Start of Input records
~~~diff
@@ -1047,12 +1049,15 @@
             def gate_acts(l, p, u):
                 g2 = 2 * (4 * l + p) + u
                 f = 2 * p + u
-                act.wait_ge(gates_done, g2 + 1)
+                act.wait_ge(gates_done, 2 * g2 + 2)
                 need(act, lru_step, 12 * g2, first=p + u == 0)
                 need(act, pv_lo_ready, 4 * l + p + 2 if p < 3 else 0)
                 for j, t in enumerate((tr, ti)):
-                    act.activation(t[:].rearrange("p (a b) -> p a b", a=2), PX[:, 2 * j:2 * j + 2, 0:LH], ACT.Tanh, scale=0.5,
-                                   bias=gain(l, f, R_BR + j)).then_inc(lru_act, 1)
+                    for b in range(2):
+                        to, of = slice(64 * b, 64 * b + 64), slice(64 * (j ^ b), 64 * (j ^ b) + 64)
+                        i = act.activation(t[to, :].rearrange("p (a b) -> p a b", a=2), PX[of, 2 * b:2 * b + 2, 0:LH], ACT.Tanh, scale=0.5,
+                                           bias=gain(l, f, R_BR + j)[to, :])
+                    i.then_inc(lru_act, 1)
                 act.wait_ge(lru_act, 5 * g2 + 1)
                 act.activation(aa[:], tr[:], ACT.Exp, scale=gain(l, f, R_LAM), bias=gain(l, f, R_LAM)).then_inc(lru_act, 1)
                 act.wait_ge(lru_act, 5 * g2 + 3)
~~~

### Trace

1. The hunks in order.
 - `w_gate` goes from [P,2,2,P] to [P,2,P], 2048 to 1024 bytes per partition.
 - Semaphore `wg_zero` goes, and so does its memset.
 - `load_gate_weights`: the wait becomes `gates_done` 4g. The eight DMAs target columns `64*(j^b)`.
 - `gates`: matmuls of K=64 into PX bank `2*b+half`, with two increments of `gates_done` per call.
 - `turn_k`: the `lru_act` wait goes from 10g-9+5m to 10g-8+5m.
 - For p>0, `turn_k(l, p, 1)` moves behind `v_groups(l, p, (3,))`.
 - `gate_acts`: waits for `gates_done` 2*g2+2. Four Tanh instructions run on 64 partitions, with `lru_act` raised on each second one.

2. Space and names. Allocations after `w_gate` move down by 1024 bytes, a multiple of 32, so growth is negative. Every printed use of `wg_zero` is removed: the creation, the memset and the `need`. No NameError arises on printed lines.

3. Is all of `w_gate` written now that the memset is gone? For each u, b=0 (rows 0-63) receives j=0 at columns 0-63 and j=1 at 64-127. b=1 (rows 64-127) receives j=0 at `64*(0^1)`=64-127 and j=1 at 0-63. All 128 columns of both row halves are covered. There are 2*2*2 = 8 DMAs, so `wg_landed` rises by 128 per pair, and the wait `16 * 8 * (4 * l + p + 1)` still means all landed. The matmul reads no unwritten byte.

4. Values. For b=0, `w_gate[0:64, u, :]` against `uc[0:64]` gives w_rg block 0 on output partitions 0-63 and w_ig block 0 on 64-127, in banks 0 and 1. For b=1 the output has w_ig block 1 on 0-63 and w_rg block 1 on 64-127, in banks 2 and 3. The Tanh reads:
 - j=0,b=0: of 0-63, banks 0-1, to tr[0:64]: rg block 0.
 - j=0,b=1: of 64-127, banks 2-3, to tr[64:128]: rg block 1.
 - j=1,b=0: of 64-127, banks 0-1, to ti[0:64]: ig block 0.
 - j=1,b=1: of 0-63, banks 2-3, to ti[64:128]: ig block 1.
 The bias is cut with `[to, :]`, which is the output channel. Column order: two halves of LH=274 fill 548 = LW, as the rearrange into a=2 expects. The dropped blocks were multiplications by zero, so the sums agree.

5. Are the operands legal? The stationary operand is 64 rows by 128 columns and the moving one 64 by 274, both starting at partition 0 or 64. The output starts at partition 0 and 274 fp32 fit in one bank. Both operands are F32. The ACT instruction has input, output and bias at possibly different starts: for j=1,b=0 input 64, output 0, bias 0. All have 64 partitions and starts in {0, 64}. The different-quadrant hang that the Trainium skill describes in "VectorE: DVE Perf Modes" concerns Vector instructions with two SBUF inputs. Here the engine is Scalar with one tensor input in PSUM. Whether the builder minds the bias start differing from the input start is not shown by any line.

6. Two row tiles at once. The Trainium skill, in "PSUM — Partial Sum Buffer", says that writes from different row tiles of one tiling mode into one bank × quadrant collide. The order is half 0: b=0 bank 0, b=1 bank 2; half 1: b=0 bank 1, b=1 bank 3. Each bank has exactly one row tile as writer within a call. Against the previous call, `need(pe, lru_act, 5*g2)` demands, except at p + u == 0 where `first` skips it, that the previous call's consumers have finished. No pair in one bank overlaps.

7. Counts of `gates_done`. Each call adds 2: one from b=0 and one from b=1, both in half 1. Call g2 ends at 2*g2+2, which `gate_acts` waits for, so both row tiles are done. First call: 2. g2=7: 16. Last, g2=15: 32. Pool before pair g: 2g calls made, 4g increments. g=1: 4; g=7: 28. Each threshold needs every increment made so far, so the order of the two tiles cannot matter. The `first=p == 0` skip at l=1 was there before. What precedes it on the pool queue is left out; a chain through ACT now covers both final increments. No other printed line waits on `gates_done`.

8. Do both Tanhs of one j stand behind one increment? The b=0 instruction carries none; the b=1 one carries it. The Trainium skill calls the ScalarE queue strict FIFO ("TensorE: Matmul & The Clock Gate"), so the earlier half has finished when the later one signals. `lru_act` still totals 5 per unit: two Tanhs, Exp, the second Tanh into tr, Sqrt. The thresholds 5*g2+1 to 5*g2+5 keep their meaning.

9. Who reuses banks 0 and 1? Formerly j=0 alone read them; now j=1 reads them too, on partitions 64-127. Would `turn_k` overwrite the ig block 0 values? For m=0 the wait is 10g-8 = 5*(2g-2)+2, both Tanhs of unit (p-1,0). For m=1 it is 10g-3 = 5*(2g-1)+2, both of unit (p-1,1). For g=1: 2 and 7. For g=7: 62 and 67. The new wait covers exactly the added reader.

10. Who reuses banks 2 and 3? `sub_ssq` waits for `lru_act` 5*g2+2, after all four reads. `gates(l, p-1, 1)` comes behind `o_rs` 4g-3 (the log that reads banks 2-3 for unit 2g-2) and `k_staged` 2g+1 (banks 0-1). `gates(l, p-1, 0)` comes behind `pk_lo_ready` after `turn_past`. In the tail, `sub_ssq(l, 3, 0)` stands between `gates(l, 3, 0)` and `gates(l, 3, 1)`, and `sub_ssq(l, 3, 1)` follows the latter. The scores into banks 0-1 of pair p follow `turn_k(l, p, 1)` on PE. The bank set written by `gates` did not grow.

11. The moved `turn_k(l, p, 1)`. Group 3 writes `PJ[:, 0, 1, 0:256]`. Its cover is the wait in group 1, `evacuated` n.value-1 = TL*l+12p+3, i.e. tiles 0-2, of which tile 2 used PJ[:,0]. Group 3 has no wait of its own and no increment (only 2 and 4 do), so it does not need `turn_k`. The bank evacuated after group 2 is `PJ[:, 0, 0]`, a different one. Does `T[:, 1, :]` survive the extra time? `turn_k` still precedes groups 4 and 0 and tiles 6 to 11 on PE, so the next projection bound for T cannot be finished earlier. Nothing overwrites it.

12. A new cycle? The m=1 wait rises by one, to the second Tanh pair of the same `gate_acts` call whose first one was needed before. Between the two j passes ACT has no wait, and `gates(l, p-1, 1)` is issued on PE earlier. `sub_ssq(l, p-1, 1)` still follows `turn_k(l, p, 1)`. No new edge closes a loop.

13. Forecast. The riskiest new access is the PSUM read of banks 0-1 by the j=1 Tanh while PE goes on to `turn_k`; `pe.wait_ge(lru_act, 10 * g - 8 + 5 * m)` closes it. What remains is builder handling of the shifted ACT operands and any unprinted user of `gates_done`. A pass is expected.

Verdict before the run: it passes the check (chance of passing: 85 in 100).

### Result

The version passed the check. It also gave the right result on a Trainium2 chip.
End of Input records
Work instruction: Where the word "check" shows up in a line of the listing, return that line.

Response:
Verdict before the run: it passes the check (chance of passing: 85 in 100).
The version passed the check. It also gave the right result on a Trainium2 chip.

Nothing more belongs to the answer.